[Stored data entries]
*** Block opens ***

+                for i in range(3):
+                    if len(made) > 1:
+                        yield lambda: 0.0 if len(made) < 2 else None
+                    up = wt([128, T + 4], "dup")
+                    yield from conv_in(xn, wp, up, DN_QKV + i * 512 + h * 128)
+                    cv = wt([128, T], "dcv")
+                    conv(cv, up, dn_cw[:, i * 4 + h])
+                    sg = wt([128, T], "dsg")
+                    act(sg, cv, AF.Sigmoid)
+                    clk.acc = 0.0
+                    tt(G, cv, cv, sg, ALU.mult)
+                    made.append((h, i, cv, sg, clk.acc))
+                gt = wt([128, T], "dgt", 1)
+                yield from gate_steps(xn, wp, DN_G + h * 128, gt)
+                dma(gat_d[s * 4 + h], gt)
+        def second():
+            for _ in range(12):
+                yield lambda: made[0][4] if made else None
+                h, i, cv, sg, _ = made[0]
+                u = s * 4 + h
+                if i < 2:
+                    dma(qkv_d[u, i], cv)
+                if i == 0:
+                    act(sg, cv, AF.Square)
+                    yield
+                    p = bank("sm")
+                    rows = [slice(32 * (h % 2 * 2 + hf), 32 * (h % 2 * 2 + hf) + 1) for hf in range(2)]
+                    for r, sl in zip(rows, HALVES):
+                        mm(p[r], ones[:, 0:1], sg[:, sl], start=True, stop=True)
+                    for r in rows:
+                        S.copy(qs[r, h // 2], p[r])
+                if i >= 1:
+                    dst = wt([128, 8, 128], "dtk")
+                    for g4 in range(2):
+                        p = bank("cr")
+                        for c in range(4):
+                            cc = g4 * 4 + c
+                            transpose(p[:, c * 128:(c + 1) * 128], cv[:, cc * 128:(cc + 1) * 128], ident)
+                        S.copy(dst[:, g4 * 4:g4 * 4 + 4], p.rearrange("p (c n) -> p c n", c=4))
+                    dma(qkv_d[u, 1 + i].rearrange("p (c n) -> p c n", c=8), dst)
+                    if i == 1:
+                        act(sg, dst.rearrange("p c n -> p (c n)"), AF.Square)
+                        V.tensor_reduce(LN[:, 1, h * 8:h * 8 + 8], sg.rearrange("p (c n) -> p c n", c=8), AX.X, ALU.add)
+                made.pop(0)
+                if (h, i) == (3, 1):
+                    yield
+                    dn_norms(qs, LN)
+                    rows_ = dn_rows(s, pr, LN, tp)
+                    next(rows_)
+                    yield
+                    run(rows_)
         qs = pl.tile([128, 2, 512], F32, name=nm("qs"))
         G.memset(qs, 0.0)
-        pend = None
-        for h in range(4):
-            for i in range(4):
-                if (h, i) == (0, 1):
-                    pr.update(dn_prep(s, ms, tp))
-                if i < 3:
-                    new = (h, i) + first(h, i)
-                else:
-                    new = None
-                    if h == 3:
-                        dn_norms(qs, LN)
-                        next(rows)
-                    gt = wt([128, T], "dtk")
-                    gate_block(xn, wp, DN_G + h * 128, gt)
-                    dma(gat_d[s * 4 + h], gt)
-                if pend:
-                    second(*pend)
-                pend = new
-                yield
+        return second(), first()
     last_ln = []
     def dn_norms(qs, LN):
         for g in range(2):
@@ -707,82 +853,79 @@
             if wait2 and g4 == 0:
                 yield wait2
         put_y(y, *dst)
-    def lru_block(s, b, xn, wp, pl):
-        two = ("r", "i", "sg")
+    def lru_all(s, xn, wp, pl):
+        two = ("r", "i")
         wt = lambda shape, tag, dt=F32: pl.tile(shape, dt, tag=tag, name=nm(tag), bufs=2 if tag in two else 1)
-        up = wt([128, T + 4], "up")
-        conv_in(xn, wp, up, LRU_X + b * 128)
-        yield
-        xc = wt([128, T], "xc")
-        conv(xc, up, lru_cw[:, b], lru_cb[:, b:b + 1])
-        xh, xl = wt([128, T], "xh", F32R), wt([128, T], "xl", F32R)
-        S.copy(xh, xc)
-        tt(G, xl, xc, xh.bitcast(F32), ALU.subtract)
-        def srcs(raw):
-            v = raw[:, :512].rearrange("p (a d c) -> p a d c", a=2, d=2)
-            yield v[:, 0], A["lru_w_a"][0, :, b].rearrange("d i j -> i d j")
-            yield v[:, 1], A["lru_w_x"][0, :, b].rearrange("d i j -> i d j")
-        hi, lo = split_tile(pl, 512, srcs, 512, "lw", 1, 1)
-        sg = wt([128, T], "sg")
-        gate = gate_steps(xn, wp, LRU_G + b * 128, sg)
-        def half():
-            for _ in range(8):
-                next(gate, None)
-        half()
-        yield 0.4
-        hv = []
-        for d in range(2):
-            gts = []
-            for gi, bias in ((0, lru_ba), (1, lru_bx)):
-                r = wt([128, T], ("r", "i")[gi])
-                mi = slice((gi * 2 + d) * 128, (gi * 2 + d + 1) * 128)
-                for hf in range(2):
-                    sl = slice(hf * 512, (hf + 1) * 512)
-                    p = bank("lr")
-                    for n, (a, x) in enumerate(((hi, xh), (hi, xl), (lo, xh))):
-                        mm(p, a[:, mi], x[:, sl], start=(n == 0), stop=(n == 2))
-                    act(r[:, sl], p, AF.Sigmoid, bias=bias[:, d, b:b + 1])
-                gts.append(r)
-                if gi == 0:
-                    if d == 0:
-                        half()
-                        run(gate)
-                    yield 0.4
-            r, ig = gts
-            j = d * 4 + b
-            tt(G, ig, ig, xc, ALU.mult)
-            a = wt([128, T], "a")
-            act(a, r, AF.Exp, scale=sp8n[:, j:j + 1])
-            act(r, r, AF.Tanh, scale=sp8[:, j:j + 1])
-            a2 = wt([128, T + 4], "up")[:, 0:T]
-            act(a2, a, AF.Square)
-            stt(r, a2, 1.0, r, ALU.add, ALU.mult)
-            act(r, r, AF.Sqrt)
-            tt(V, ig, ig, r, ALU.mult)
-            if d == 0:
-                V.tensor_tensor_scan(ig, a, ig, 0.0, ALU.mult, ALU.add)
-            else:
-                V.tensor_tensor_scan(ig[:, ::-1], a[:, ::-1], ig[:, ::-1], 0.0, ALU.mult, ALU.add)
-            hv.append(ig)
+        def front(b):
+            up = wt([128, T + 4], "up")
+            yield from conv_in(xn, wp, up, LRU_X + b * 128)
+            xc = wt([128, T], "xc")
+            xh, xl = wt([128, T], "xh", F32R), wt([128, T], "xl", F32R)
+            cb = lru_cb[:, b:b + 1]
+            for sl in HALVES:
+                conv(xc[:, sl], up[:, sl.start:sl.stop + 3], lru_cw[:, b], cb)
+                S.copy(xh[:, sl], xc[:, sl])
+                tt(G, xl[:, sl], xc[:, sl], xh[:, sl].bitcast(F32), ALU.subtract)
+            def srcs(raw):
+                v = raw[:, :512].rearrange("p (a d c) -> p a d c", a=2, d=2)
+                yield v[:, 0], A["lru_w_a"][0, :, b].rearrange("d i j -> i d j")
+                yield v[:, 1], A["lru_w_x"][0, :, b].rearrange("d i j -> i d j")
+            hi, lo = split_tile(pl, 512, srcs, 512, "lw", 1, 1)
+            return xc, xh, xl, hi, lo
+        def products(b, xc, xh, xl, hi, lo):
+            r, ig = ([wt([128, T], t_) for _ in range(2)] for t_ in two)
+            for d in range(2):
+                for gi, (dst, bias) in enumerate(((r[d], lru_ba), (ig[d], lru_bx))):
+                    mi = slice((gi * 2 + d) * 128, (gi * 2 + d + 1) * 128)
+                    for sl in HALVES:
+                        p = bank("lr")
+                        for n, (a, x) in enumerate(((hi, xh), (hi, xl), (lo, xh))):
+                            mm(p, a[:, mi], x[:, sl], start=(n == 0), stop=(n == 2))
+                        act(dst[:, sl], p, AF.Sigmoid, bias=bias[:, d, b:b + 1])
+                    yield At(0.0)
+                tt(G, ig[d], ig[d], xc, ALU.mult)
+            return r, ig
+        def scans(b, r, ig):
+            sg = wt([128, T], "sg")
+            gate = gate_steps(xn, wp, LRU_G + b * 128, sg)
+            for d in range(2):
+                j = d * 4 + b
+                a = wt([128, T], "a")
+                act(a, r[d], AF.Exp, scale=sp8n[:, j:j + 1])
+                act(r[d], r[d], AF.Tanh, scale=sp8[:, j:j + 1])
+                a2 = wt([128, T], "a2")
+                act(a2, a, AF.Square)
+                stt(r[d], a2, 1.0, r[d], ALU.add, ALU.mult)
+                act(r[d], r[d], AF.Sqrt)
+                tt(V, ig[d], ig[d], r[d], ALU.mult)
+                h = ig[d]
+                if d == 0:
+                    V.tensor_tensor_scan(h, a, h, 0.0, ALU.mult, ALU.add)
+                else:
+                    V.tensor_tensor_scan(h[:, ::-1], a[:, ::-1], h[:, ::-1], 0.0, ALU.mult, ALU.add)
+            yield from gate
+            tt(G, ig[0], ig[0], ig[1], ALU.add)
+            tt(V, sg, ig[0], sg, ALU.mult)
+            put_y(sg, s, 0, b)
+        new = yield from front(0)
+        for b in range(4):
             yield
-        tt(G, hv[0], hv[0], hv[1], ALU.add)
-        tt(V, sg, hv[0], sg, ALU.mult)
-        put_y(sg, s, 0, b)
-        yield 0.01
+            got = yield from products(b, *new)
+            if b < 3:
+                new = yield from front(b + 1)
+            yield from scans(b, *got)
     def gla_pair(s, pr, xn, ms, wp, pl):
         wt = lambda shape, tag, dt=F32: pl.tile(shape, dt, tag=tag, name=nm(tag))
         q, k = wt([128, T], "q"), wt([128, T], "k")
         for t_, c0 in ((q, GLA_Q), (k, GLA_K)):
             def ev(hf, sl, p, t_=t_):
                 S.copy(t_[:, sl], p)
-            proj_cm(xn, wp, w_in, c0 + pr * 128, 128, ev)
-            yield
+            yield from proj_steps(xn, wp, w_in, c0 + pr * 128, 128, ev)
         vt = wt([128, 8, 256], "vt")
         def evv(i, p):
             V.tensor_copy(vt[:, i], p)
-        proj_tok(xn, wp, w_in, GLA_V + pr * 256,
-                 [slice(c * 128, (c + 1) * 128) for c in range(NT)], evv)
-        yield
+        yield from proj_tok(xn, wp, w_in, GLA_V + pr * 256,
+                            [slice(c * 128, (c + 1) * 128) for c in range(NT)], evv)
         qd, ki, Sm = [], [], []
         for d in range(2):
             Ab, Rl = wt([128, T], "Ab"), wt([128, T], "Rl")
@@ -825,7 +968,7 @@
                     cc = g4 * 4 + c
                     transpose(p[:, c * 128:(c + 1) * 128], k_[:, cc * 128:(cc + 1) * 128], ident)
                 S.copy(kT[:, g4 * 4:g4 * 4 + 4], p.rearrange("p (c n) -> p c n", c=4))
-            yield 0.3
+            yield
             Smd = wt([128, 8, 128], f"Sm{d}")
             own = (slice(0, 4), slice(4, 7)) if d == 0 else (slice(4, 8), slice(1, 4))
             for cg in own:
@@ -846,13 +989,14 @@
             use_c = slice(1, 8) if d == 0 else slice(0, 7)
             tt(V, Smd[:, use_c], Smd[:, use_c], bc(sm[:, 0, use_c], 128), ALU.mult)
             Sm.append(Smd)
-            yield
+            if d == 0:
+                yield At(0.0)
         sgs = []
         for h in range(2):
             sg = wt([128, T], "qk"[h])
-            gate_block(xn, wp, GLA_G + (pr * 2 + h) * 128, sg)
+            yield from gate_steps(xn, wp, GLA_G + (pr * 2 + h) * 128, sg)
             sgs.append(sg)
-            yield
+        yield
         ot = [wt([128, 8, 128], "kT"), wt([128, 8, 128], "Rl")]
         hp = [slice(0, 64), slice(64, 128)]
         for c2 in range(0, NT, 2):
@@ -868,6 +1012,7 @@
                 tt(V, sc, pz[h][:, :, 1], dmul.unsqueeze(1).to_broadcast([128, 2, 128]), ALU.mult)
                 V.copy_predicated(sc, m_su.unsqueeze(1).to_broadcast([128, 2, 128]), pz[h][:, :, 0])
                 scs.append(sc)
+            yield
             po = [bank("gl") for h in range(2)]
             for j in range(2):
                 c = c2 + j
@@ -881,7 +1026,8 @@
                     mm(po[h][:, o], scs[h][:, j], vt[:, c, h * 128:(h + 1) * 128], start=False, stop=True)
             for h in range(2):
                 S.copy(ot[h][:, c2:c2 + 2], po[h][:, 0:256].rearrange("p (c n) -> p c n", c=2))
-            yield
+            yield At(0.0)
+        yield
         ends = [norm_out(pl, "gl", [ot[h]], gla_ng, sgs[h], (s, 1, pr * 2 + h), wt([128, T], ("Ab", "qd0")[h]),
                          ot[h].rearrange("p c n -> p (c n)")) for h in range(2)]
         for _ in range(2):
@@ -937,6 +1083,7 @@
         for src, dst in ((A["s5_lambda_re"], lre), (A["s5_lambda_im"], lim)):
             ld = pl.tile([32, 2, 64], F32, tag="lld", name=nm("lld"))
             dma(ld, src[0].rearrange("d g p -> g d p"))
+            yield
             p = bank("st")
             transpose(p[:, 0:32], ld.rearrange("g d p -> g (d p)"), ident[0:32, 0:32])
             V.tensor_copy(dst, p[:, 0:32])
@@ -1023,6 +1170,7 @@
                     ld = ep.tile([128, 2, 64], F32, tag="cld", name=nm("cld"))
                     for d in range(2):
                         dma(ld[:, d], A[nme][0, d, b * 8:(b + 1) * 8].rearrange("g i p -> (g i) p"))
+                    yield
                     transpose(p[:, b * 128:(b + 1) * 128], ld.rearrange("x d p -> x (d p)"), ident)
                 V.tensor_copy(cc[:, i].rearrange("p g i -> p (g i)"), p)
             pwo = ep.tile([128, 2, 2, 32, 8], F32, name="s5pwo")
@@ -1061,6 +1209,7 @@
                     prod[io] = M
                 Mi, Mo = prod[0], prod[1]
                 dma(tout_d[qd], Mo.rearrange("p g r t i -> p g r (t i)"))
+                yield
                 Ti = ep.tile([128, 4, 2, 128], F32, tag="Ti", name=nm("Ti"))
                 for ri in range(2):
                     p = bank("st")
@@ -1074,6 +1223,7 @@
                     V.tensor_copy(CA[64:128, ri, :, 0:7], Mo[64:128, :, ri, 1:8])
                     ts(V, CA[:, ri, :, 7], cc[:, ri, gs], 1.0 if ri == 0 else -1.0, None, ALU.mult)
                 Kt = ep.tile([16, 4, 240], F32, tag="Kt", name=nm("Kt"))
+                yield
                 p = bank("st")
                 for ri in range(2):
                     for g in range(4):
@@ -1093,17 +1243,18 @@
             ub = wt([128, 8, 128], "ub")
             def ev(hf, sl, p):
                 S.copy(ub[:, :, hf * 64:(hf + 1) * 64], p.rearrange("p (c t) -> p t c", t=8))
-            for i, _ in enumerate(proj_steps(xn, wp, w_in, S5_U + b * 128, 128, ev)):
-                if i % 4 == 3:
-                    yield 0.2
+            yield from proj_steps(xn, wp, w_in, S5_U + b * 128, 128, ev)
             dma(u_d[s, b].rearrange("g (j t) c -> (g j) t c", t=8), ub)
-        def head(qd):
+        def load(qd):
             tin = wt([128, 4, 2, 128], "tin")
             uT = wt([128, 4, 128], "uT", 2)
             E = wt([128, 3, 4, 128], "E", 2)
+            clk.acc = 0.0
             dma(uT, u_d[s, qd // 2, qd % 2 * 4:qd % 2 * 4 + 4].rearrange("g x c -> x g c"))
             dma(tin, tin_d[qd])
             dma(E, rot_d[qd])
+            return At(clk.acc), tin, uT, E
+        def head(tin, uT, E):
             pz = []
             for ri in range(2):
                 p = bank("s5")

*** Block closes ***

■ **DIRECTIONS**: Your answer must be the lines above, unchanged, from the first one through the line that holds "for r, sl in", inclusive, and no others.

■ **SOLUTION**:
+                for i in range(3):
+                    if len(made) > 1:
+                        yield lambda: 0.0 if len(made) < 2 else None
+                    up = wt([128, T + 4], "dup")
+                    yield from conv_in(xn, wp, up, DN_QKV + i * 512 + h * 128)
+                    cv = wt([128, T], "dcv")
+                    conv(cv, up, dn_cw[:, i * 4 + h])
+                    sg = wt([128, T], "dsg")
+                    act(sg, cv, AF.Sigmoid)
+                    clk.acc = 0.0
+                    tt(G, cv, cv, sg, ALU.mult)
+                    made.append((h, i, cv, sg, clk.acc))
+                gt = wt([128, T], "dgt", 1)
+                yield from gate_steps(xn, wp, DN_G + h * 128, gt)
+                dma(gat_d[s * 4 + h], gt)
+        def second():
+            for _ in range(12):
+                yield lambda: made[0][4] if made else None
+                h, i, cv, sg, _ = made[0]
+                u = s * 4 + h
+                if i < 2:
+                    dma(qkv_d[u, i], cv)
+                if i == 0:
+                    act(sg, cv, AF.Square)
+                    yield
+                    p = bank("sm")
+                    rows = [slice(32 * (h % 2 * 2 + hf), 32 * (h % 2 * 2 + hf) + 1) for hf in range(2)]
+                    for r, sl in zip(rows, HALVES):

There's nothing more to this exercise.